Items listed in a dataset

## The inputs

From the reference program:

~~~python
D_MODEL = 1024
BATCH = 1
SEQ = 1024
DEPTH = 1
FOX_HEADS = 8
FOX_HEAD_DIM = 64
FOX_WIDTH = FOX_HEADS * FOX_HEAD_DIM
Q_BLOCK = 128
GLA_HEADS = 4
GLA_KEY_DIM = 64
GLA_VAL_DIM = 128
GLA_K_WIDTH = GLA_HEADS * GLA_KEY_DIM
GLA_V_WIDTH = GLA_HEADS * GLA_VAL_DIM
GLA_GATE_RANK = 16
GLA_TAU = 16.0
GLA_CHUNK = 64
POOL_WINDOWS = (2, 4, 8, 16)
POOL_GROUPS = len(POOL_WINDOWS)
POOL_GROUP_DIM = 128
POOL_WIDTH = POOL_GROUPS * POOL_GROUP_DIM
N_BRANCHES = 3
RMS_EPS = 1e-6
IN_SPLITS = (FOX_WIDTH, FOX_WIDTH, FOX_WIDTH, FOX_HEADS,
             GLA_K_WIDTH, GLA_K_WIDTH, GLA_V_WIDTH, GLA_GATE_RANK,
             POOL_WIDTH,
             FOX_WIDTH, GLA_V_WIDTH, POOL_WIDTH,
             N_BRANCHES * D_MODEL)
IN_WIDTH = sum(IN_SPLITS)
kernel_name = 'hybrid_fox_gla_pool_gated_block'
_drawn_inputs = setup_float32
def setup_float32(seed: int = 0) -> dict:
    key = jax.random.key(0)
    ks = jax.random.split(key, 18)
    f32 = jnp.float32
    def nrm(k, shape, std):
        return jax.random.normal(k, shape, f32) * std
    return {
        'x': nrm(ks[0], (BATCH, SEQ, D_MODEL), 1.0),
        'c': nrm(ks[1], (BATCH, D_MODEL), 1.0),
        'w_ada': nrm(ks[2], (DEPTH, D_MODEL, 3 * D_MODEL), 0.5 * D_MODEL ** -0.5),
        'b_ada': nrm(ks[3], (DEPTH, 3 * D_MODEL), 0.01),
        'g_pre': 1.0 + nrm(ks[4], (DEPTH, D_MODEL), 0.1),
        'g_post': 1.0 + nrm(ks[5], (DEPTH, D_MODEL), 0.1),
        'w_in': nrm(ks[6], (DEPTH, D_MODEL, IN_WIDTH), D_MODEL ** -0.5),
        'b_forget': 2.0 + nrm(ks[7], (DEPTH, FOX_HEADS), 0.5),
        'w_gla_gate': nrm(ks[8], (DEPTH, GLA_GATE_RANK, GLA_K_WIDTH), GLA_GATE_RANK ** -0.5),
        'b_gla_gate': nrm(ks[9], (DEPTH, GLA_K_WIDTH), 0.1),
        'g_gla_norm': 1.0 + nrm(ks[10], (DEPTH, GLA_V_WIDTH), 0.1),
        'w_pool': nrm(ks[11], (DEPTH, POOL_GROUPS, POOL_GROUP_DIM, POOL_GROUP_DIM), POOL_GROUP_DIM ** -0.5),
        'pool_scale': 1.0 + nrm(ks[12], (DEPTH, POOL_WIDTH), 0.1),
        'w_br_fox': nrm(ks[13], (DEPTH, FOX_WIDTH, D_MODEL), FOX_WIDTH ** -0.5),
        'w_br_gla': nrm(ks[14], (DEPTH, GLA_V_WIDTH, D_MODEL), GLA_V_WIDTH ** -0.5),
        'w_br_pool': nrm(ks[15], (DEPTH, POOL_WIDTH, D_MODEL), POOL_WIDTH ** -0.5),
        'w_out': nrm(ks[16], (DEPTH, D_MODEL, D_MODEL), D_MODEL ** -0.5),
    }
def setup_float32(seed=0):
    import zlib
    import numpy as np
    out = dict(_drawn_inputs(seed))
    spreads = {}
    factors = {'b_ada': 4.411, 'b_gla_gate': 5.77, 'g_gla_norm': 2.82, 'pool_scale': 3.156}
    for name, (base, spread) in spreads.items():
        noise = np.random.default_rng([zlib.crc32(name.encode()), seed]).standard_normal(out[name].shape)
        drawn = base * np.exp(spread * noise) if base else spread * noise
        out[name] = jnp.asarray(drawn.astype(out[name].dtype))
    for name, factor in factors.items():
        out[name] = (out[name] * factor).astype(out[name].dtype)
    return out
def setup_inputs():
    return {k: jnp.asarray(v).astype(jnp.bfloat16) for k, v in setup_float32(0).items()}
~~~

* * *

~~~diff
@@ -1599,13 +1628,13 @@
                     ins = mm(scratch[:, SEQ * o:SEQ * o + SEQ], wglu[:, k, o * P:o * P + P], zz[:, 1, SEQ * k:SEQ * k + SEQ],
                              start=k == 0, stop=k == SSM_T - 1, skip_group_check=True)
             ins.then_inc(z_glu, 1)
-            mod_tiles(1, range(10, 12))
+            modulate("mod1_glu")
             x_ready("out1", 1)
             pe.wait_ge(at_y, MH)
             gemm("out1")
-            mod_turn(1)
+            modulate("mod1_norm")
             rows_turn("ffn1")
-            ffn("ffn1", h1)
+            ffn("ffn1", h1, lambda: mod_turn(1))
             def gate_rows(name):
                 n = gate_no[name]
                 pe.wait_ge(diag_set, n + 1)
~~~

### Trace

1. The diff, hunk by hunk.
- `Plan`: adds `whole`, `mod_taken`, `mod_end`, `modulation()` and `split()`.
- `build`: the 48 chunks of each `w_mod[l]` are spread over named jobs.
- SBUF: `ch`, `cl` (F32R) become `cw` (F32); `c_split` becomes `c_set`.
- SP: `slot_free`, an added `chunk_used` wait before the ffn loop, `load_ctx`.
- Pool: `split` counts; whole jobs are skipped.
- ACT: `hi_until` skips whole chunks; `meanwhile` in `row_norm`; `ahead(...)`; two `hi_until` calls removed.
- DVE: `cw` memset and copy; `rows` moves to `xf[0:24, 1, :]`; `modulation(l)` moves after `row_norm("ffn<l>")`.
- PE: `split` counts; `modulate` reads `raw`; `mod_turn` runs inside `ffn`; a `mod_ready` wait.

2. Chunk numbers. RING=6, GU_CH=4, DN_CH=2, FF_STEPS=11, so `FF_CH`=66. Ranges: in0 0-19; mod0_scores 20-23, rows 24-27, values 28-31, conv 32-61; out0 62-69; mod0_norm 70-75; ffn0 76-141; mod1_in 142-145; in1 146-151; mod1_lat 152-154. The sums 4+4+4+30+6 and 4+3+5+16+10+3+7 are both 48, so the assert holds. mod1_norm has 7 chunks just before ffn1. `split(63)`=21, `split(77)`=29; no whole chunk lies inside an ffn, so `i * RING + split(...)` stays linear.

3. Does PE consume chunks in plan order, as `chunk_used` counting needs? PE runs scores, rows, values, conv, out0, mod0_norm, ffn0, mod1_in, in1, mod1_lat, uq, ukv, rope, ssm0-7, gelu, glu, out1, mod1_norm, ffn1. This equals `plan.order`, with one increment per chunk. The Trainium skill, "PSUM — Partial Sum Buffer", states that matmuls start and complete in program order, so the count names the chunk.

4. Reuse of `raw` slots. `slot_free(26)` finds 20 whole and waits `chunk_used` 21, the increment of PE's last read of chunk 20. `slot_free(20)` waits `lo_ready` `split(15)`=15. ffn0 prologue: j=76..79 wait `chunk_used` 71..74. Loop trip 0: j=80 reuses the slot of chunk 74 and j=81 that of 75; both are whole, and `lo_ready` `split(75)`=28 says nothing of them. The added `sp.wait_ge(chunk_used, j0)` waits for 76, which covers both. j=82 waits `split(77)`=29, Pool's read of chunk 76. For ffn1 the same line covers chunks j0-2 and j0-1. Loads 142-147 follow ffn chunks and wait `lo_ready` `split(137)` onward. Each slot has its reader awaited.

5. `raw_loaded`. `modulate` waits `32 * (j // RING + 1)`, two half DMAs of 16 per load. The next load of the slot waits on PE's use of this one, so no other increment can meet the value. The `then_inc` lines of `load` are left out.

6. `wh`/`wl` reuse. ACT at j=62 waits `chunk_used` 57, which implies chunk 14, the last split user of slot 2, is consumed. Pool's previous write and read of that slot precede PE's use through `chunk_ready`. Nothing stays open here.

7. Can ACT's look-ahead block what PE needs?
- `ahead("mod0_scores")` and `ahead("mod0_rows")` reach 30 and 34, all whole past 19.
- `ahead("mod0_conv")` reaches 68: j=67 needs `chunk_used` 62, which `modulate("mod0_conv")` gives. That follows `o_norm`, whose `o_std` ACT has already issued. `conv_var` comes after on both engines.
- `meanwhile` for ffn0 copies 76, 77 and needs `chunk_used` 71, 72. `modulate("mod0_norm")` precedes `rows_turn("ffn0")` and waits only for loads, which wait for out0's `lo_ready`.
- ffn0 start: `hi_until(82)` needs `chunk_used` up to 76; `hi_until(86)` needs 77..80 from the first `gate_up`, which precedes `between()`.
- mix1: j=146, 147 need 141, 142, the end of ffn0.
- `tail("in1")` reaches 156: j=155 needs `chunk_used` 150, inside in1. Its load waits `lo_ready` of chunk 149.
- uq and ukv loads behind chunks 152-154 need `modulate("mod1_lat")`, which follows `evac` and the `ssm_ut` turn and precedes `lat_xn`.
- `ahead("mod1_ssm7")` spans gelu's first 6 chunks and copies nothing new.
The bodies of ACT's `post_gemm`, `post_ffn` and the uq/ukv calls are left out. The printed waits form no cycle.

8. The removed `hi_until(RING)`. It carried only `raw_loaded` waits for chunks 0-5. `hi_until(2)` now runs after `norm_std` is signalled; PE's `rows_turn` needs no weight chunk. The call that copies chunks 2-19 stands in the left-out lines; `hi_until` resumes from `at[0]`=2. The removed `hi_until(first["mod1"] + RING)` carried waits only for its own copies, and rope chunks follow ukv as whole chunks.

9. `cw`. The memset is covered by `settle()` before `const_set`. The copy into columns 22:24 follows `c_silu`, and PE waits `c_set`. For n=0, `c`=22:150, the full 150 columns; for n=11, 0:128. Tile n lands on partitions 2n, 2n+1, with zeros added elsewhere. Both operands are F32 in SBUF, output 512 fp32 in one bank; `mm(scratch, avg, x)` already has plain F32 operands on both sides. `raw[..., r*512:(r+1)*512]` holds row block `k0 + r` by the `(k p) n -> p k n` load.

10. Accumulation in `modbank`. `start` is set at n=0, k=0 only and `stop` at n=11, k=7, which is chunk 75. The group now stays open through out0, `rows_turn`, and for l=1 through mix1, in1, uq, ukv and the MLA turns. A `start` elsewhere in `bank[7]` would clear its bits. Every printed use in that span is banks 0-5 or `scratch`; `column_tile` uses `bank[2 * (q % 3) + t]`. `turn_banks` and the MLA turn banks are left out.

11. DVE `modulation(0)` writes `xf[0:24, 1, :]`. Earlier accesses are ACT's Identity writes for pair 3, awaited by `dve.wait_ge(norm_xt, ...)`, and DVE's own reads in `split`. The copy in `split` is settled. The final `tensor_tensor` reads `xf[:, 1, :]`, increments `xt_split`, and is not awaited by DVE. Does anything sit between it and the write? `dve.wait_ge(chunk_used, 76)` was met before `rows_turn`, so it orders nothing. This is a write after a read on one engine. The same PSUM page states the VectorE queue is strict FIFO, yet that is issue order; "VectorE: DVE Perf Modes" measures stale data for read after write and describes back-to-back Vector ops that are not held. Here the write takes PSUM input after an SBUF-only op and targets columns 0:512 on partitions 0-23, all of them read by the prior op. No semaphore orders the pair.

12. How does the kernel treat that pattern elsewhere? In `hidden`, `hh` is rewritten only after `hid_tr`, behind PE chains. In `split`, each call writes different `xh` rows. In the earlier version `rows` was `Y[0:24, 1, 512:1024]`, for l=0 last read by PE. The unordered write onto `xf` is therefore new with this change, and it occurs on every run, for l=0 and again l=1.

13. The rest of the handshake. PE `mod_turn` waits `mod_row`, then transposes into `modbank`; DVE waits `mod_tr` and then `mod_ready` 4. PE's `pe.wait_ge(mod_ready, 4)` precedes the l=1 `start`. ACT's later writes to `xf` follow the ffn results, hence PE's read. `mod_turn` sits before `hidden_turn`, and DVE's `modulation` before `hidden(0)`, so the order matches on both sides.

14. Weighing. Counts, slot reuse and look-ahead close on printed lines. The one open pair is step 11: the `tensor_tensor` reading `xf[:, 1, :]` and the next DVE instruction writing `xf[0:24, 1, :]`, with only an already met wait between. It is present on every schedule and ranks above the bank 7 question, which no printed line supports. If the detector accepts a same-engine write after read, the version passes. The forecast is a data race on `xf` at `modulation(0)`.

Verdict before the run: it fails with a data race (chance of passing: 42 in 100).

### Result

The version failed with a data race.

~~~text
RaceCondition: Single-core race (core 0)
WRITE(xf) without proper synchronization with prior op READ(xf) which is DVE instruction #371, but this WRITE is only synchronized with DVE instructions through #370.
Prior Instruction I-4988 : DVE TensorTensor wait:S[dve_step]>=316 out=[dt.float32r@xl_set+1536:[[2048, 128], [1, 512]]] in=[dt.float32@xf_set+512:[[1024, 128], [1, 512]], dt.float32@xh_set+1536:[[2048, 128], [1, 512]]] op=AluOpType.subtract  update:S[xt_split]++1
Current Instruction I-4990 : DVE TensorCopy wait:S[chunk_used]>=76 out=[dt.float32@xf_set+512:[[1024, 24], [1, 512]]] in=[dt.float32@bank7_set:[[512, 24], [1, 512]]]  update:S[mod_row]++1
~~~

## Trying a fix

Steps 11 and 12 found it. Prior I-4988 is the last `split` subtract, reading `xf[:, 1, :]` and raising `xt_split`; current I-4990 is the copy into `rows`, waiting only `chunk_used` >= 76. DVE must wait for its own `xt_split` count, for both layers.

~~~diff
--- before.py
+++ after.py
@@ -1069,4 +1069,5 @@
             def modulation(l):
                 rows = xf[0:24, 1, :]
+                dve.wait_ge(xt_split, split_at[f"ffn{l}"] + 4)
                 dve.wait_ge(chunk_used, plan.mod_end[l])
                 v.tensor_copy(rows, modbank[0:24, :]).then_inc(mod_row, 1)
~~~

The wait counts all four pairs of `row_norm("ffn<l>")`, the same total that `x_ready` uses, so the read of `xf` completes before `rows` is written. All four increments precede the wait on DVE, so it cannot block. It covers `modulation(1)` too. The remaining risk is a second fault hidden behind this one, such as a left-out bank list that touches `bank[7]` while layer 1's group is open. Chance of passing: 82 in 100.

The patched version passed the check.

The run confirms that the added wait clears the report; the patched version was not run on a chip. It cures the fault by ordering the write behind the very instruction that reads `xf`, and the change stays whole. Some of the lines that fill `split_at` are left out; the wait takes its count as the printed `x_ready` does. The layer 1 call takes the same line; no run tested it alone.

--

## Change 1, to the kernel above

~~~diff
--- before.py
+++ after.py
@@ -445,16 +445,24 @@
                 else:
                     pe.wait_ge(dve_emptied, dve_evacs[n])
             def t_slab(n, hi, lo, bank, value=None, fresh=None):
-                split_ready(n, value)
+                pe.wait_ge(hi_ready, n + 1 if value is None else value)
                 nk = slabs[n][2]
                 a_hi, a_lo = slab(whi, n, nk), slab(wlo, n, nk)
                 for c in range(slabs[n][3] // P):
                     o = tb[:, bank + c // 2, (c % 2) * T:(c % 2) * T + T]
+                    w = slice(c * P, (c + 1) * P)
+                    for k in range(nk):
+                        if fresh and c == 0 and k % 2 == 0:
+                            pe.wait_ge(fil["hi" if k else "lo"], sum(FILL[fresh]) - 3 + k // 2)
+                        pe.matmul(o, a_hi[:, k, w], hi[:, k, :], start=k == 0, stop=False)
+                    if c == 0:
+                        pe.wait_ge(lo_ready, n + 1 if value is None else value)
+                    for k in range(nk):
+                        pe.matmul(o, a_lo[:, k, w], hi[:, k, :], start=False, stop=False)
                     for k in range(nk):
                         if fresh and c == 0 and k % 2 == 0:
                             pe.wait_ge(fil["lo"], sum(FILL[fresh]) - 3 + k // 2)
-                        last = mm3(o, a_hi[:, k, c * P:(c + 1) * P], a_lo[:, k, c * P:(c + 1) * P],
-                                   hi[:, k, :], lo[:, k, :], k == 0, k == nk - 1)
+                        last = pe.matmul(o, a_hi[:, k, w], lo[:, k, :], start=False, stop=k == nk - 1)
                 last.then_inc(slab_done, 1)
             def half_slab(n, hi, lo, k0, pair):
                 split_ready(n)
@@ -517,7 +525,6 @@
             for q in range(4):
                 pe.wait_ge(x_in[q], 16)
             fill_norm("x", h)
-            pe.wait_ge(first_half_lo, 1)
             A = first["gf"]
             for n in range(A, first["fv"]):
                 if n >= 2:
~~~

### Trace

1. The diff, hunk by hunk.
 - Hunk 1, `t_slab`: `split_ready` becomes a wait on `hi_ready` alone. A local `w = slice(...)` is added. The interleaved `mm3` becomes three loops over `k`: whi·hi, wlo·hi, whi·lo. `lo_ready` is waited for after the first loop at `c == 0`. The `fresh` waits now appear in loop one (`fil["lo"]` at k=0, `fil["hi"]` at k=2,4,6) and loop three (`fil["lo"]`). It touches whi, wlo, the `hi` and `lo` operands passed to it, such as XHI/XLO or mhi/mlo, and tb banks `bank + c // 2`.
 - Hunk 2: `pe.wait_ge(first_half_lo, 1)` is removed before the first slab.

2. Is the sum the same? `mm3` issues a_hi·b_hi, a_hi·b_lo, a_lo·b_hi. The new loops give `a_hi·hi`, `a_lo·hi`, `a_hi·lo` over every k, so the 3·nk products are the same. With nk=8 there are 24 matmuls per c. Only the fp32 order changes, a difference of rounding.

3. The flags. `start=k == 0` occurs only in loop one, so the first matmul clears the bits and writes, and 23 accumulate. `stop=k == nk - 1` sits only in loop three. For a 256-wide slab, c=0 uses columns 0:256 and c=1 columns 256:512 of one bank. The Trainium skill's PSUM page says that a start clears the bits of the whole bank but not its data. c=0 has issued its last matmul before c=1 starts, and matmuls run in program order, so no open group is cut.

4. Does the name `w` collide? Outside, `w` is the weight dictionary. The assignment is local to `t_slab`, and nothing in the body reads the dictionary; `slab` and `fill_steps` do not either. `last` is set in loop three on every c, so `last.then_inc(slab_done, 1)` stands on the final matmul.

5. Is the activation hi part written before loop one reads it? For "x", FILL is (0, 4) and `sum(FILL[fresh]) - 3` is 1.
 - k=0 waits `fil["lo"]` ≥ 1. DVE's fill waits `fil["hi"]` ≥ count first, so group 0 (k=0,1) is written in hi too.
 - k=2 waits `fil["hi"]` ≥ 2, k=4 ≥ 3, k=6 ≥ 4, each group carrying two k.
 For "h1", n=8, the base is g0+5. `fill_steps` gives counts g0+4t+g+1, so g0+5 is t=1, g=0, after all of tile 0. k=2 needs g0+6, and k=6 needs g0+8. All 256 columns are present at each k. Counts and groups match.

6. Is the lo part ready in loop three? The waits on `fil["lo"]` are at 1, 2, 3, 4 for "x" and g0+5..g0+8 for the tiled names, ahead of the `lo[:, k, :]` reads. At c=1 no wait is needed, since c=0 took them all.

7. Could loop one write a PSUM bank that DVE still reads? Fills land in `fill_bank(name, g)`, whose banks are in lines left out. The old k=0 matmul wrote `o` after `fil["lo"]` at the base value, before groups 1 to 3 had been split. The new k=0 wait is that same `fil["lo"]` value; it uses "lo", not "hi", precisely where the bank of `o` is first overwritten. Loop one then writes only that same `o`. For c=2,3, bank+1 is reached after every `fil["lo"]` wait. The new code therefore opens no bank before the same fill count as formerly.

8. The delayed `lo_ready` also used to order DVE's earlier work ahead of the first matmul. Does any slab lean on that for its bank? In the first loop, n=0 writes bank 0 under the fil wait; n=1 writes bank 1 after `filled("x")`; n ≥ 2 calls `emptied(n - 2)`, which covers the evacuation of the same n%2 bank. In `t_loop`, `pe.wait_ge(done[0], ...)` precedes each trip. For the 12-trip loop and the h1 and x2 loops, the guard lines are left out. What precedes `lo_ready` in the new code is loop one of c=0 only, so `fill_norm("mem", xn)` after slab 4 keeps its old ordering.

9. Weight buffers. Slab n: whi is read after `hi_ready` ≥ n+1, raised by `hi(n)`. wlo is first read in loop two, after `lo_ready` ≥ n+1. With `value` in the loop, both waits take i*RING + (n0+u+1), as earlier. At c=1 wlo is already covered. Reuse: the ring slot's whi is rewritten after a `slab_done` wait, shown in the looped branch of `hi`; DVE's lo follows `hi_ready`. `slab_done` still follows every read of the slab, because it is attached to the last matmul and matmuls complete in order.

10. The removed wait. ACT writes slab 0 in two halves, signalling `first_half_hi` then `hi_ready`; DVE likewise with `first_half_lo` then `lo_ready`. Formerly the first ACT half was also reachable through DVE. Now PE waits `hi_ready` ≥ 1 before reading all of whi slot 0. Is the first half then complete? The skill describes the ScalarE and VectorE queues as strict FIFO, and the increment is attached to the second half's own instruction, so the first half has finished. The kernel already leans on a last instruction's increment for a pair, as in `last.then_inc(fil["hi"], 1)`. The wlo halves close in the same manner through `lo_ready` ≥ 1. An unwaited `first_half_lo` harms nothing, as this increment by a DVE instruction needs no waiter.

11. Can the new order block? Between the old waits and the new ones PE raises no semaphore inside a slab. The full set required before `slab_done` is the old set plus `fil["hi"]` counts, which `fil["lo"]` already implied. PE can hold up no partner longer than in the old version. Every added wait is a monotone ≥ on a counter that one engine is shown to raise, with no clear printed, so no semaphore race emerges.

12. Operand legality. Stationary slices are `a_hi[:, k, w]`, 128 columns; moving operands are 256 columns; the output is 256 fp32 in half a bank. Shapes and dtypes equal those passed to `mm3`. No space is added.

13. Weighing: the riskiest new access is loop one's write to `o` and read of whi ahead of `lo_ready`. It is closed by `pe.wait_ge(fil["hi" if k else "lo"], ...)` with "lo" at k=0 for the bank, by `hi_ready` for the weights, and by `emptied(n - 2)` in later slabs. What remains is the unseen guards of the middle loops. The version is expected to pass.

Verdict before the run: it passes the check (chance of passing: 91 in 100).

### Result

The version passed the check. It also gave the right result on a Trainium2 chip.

**ACTIVITY**. Above are the entries. Output exactly the lines beginning with the line that has "10. Accumulation in" and ending with the line that has "orders the pair.".

**FINISHED TASK**.
10. Accumulation in `modbank`. `start` is set at n=0, k=0 only and `stop` at n=11, k=7, which is chunk 75. The group now stays open through out0, `rows_turn`, and for l=1 through mix1, in1, uq, ukv and the MLA turns. A `start` elsewhere in `bank[7]` would clear its bits. Every printed use in that span is banks 0-5 or `scratch`; `column_tile` uses `bank[2 * (q % 3) + t]`. `turn_banks` and the MLA turn banks are left out.

11. DVE `modulation(0)` writes `xf[0:24, 1, :]`. Earlier accesses are ACT's Identity writes for pair 3, awaited by `dve.wait_ge(norm_xt, ...)`, and DVE's own reads in `split`. The copy in `split` is settled. The final `tensor_tensor` reads `xf[:, 1, :]`, increments `xt_split`, and is not awaited by DVE. Does anything sit between it and the write? `dve.wait_ge(chunk_used, 76)` was met before `rows_turn`, so it orders nothing. This is a write after a read on one engine. The same PSUM page states the VectorE queue is strict FIFO, yet that is issue order; "VectorE: DVE Perf Modes" measures stale data for read after write and describes back-to-back Vector ops that are not held. Here the write takes PSUM input after an SBUF-only op and targets columns 0:512 on partitions 0-23, all of them read by the prior op. No semaphore orders the pair.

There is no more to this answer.